**TASK INSTRUCTIONS**
Word for word, transcribe all the entries shown below.

**EXERCISE INPUT**
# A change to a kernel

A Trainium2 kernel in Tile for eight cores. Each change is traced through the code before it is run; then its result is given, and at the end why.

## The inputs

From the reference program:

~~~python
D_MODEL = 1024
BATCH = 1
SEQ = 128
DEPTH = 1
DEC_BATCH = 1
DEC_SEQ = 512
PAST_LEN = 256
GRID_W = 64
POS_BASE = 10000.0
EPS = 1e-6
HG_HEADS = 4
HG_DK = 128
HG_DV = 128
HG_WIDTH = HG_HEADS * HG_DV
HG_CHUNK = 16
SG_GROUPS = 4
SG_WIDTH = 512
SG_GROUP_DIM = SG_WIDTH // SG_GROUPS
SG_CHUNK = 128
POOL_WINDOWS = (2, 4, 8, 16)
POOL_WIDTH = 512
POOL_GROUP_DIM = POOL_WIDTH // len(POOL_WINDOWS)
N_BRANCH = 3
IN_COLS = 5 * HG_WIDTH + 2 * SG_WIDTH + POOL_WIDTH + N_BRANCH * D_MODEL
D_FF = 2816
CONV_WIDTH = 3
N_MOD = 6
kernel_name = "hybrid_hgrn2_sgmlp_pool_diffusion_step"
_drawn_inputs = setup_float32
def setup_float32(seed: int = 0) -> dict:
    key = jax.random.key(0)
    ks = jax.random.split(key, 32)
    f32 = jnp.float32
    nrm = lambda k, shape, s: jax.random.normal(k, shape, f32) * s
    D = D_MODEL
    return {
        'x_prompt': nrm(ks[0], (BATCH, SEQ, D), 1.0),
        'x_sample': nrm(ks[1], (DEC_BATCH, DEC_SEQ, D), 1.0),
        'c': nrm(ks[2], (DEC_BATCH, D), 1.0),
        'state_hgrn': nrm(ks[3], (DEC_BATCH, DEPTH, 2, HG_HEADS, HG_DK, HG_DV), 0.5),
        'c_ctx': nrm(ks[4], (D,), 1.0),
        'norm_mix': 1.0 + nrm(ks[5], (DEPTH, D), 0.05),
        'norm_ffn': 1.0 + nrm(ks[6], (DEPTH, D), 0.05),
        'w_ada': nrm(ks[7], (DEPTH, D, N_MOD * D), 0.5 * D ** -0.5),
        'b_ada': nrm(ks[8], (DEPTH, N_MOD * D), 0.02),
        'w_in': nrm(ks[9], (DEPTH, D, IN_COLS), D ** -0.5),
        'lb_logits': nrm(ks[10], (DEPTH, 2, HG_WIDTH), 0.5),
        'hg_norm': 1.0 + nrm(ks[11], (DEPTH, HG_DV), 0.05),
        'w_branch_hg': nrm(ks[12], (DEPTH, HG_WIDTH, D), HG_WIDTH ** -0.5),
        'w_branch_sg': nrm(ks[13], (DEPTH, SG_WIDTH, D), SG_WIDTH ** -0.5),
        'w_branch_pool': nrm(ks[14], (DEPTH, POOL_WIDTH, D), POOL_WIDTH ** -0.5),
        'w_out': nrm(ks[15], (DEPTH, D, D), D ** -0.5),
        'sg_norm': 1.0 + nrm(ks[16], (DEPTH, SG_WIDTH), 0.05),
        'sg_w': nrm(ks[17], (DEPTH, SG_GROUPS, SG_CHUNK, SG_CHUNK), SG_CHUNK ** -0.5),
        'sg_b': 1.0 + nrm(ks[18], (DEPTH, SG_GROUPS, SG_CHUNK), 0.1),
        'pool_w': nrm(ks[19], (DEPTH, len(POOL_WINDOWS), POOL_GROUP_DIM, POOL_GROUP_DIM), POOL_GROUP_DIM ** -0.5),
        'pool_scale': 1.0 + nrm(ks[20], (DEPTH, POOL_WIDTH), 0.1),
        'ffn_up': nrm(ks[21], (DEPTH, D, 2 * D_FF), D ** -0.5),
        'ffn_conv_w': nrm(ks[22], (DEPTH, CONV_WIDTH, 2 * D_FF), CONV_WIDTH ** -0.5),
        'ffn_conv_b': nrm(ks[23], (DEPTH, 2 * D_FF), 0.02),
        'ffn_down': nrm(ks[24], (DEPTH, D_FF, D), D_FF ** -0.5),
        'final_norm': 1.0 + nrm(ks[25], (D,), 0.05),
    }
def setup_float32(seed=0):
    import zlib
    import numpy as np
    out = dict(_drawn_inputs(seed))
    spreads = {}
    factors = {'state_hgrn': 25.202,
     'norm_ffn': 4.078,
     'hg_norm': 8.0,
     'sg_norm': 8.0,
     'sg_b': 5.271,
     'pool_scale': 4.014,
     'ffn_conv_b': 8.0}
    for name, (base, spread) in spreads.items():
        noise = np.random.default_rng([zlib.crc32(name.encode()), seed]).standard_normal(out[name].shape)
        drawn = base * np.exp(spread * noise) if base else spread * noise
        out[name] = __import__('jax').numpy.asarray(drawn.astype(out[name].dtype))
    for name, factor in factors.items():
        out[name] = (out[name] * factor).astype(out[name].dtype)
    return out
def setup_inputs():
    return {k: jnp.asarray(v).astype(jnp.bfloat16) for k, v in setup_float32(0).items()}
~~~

**SOLUTION FOR THIS PROBLEM**
# A change to a kernel

A Trainium2 kernel in Tile for eight cores. Each change is traced through the code before it is run; then its result is given, and at the end why.

## The inputs

From the reference program:

~~~python
D_MODEL = 1024
BATCH = 1
SEQ = 128
DEPTH = 1
DEC_BATCH = 1
DEC_SEQ = 512
PAST_LEN = 256
GRID_W = 64
POS_BASE = 10000.0
EPS = 1e-6
HG_HEADS = 4
HG_DK = 128
HG_DV = 128
HG_WIDTH = HG_HEADS * HG_DV
HG_CHUNK = 16
SG_GROUPS = 4
SG_WIDTH = 512
SG_GROUP_DIM = SG_WIDTH // SG_GROUPS
SG_CHUNK = 128
POOL_WINDOWS = (2, 4, 8, 16)
POOL_WIDTH = 512
POOL_GROUP_DIM = POOL_WIDTH // len(POOL_WINDOWS)
N_BRANCH = 3
IN_COLS = 5 * HG_WIDTH + 2 * SG_WIDTH + POOL_WIDTH + N_BRANCH * D_MODEL
D_FF = 2816
CONV_WIDTH = 3
N_MOD = 6
kernel_name = "hybrid_hgrn2_sgmlp_pool_diffusion_step"
_drawn_inputs = setup_float32
def setup_float32(seed: int = 0) -> dict:
    key = jax.random.key(0)
    ks = jax.random.split(key, 32)
    f32 = jnp.float32
    nrm = lambda k, shape, s: jax.random.normal(k, shape, f32) * s
    D = D_MODEL
    return {
        'x_prompt': nrm(ks[0], (BATCH, SEQ, D), 1.0),
        'x_sample': nrm(ks[1], (DEC_BATCH, DEC_SEQ, D), 1.0),
        'c': nrm(ks[2], (DEC_BATCH, D), 1.0),
        'state_hgrn': nrm(ks[3], (DEC_BATCH, DEPTH, 2, HG_HEADS, HG_DK, HG_DV), 0.5),
        'c_ctx': nrm(ks[4], (D,), 1.0),
        'norm_mix': 1.0 + nrm(ks[5], (DEPTH, D), 0.05),
        'norm_ffn': 1.0 + nrm(ks[6], (DEPTH, D), 0.05),
        'w_ada': nrm(ks[7], (DEPTH, D, N_MOD * D), 0.5 * D ** -0.5),
        'b_ada': nrm(ks[8], (DEPTH, N_MOD * D), 0.02),
        'w_in': nrm(ks[9], (DEPTH, D, IN_COLS), D ** -0.5),
        'lb_logits': nrm(ks[10], (DEPTH, 2, HG_WIDTH), 0.5),
        'hg_norm': 1.0 + nrm(ks[11], (DEPTH, HG_DV), 0.05),
        'w_branch_hg': nrm(ks[12], (DEPTH, HG_WIDTH, D), HG_WIDTH ** -0.5),
        'w_branch_sg': nrm(ks[13], (DEPTH, SG_WIDTH, D), SG_WIDTH ** -0.5),
        'w_branch_pool': nrm(ks[14], (DEPTH, POOL_WIDTH, D), POOL_WIDTH ** -0.5),
        'w_out': nrm(ks[15], (DEPTH, D, D), D ** -0.5),
        'sg_norm': 1.0 + nrm(ks[16], (DEPTH, SG_WIDTH), 0.05),
        'sg_w': nrm(ks[17], (DEPTH, SG_GROUPS, SG_CHUNK, SG_CHUNK), SG_CHUNK ** -0.5),
        'sg_b': 1.0 + nrm(ks[18], (DEPTH, SG_GROUPS, SG_CHUNK), 0.1),
        'pool_w': nrm(ks[19], (DEPTH, len(POOL_WINDOWS), POOL_GROUP_DIM, POOL_GROUP_DIM), POOL_GROUP_DIM ** -0.5),
        'pool_scale': 1.0 + nrm(ks[20], (DEPTH, POOL_WIDTH), 0.1),
        'ffn_up': nrm(ks[21], (DEPTH, D, 2 * D_FF), D ** -0.5),
        'ffn_conv_w': nrm(ks[22], (DEPTH, CONV_WIDTH, 2 * D_FF), CONV_WIDTH ** -0.5),
        'ffn_conv_b': nrm(ks[23], (DEPTH, 2 * D_FF), 0.02),
        'ffn_down': nrm(ks[24], (DEPTH, D_FF, D), D_FF ** -0.5),
        'final_norm': 1.0 + nrm(ks[25], (D,), 0.05),
    }
def setup_float32(seed=0):
    import zlib
    import numpy as np
    out = dict(_drawn_inputs(seed))
    spreads = {}
    factors = {'state_hgrn': 25.202,
     'norm_ffn': 4.078,
     'hg_norm': 8.0,
     'sg_norm': 8.0,
     'sg_b': 5.271,
     'pool_scale': 4.014,
     'ffn_conv_b': 8.0}
    for name, (base, spread) in spreads.items():
        noise = np.random.default_rng([zlib.crc32(name.encode()), seed]).standard_normal(out[name].shape)
        drawn = base * np.exp(spread * noise) if base else spread * noise
        out[name] = __import__('jax').numpy.asarray(drawn.astype(out[name].dtype))
    for name, factor in factors.items():
        out[name] = (out[name] * factor).astype(out[name].dtype)
    return out
def setup_inputs():
    return {k: jnp.asarray(v).astype(jnp.bfloat16) for k, v in setup_float32(0).items()}
~~~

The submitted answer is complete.